Material provided
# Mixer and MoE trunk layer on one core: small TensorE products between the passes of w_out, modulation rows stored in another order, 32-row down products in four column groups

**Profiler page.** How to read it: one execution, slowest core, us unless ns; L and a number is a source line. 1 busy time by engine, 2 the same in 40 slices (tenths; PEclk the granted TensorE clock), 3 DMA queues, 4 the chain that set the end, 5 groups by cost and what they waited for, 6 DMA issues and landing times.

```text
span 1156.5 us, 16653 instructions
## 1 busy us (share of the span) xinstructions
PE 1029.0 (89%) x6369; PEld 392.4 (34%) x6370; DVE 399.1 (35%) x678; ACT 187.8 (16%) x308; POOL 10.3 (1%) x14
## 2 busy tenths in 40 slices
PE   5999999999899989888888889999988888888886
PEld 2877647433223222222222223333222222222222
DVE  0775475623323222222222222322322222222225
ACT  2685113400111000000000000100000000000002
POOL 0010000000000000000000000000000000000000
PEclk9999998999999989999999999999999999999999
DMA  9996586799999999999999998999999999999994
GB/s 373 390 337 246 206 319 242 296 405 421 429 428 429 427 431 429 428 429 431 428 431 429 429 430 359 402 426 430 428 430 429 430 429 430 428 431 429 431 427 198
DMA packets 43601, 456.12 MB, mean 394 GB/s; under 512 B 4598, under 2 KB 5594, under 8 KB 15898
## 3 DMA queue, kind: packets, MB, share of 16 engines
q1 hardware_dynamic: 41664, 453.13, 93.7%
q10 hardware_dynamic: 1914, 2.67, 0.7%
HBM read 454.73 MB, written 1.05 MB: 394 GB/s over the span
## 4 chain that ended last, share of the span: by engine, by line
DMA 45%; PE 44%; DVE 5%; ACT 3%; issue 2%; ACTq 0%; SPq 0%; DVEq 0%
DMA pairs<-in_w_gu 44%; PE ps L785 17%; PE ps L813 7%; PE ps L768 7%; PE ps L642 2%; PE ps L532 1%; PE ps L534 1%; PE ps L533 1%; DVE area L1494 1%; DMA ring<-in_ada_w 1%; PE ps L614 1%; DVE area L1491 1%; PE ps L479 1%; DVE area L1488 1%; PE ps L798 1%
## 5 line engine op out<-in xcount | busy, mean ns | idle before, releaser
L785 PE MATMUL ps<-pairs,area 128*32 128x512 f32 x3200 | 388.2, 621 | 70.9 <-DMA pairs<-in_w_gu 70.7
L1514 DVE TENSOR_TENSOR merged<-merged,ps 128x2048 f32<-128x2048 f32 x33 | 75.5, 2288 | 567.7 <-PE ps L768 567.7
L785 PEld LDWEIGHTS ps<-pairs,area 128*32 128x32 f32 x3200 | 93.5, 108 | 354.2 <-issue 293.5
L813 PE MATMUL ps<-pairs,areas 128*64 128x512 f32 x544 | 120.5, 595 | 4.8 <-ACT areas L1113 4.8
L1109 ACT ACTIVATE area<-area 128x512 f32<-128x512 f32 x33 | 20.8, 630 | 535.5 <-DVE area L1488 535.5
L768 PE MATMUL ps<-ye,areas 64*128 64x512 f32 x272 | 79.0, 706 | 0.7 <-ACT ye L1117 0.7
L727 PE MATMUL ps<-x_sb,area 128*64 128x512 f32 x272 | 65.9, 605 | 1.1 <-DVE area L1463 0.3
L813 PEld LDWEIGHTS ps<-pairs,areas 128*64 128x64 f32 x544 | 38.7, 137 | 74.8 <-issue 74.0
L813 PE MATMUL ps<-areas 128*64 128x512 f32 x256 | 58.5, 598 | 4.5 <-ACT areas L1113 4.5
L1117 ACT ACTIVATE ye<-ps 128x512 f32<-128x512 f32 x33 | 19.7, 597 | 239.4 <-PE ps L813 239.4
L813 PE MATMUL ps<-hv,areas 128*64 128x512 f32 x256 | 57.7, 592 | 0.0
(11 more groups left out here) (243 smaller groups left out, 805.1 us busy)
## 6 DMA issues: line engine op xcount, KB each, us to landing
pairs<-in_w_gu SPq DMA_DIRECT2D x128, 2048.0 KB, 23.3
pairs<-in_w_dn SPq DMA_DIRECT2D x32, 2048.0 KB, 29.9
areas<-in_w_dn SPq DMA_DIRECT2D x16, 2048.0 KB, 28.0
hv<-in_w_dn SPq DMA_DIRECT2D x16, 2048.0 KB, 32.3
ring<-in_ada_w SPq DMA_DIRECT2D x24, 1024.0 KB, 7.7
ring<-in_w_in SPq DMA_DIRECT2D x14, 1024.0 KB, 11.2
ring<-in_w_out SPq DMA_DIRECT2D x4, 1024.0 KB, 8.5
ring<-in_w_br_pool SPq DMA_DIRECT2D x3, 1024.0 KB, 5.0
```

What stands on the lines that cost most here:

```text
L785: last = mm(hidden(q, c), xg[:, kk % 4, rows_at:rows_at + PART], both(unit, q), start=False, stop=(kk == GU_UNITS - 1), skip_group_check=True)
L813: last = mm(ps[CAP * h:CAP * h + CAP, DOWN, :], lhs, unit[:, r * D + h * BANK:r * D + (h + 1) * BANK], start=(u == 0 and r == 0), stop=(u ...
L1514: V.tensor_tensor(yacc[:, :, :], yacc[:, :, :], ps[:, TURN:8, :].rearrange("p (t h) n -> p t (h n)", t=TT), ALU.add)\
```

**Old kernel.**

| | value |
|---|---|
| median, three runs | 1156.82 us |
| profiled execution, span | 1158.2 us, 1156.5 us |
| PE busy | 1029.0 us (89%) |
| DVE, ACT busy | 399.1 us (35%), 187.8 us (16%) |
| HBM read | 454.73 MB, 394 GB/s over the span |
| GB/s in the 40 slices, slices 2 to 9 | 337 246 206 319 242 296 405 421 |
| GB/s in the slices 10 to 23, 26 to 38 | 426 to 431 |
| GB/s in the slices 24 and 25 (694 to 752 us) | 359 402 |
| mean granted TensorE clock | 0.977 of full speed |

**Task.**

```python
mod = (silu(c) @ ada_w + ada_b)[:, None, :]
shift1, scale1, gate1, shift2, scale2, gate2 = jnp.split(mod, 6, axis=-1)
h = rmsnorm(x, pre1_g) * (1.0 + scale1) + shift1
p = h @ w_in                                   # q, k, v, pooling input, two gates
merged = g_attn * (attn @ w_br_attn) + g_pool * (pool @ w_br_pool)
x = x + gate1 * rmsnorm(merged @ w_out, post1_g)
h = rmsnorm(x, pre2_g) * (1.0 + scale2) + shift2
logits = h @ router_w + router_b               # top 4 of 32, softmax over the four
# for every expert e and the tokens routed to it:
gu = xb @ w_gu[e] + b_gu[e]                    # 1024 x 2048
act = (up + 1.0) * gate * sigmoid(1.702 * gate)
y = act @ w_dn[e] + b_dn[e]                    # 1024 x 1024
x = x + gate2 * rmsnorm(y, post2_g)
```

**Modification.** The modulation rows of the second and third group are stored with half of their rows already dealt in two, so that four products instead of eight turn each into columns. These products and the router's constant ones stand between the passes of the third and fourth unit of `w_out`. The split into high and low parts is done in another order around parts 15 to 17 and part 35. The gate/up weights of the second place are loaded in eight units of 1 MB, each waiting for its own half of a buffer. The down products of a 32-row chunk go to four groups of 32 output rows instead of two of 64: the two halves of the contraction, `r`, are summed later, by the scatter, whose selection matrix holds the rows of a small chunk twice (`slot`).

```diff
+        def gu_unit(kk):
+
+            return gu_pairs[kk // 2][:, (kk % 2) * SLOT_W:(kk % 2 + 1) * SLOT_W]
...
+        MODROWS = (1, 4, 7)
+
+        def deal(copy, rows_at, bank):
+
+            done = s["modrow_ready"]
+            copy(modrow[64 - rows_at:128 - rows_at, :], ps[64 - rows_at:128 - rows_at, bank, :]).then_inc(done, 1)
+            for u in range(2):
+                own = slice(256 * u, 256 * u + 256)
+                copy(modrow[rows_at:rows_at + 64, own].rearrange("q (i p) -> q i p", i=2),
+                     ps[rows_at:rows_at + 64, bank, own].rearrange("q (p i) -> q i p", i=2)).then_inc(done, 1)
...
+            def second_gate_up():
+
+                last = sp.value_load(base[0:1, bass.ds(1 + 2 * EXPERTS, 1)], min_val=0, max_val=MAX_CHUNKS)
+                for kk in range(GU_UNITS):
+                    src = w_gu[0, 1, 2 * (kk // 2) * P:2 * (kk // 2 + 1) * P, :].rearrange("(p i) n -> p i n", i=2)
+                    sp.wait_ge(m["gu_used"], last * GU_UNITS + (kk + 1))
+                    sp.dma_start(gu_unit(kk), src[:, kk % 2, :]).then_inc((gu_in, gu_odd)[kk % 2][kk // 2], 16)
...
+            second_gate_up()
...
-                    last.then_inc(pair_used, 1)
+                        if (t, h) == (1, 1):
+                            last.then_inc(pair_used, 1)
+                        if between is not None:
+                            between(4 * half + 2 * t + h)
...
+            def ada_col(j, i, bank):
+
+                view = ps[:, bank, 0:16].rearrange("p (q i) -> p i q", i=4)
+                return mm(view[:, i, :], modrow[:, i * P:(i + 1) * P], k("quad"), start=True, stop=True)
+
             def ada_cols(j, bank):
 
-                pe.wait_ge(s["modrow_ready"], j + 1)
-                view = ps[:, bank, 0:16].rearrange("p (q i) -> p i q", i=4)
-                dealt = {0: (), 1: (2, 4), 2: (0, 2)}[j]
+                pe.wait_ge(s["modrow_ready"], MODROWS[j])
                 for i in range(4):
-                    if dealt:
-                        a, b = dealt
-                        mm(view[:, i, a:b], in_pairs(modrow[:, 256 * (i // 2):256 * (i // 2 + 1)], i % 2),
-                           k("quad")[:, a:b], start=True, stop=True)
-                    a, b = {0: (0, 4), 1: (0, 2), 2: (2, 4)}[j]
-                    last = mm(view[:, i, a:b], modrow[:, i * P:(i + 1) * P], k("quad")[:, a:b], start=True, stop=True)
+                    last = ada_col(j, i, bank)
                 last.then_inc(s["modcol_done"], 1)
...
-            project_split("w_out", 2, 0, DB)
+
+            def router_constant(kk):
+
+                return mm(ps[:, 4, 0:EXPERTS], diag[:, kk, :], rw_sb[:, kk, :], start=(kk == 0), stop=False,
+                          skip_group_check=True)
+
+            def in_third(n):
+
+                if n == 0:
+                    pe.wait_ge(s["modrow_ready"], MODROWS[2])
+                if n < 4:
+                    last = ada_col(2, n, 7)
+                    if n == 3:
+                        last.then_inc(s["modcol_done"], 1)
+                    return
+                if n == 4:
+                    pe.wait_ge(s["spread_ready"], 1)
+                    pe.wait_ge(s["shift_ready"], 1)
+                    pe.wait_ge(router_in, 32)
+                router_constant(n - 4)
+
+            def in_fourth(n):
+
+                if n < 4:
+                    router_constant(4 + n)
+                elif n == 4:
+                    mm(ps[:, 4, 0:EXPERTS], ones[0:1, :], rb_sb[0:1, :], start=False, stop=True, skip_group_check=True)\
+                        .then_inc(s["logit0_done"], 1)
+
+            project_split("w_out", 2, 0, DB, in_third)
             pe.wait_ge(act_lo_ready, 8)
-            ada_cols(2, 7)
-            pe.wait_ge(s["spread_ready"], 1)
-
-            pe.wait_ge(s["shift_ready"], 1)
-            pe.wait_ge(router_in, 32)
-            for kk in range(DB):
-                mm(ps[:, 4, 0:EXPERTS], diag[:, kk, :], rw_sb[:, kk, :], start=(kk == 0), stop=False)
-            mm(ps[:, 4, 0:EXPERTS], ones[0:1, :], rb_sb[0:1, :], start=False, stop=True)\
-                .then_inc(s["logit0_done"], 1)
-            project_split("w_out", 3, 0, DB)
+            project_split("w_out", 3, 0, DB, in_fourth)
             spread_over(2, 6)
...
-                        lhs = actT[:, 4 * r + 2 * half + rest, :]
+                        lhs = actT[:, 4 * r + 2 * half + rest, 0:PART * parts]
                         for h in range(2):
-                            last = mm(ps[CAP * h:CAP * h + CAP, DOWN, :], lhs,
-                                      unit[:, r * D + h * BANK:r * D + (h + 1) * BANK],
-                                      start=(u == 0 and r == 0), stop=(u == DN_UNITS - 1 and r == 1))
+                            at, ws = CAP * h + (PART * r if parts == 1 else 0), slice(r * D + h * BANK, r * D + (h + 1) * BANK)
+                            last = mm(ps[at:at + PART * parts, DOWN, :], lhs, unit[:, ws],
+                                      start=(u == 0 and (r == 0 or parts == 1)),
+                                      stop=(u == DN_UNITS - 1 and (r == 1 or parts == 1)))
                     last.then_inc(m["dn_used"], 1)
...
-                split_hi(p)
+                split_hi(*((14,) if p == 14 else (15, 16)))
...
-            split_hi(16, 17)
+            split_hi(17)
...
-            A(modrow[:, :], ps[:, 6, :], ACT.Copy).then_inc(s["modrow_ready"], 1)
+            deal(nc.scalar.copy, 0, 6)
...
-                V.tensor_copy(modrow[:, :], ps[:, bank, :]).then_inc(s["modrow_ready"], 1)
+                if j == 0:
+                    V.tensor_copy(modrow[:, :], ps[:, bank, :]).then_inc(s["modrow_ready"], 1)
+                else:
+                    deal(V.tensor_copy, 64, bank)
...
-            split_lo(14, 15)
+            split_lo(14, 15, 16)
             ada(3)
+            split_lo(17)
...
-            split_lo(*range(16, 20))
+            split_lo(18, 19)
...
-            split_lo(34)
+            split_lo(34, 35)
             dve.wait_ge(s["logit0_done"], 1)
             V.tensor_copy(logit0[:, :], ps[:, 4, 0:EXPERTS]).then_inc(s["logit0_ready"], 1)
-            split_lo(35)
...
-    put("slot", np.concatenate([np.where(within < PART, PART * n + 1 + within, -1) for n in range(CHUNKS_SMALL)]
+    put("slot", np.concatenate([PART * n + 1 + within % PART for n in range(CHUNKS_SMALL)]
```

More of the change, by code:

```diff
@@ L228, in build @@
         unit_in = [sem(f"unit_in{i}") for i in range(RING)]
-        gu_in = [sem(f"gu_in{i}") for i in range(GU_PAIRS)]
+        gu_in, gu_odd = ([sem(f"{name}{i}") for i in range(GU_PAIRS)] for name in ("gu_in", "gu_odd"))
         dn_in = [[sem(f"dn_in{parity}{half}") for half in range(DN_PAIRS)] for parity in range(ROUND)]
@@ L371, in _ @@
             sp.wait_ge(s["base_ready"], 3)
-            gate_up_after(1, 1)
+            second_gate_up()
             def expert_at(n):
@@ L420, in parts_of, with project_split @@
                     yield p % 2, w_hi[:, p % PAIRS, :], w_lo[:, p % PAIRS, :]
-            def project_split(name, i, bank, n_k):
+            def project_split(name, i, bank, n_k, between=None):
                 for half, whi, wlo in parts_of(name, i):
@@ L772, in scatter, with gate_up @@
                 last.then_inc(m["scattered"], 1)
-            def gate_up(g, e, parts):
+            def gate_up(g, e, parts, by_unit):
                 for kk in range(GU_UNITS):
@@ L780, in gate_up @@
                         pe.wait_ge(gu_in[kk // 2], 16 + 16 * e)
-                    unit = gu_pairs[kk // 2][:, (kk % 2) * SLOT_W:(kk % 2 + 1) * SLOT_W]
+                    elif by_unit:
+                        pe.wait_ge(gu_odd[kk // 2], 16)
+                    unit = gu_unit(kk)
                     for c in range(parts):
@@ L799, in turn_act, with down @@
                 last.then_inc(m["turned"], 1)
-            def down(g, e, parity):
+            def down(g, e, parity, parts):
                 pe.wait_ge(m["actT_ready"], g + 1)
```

Instructions to follow
For the word "concatenate", return every line of the records that holds it.

Task output
-    put("slot", np.concatenate([np.where(within < PART, PART * n + 1 + within, -1) for n in range(CHUNKS_SMALL)]
+    put("slot", np.concatenate([PART * n + 1 + within % PART for n in range(CHUNKS_SMALL)]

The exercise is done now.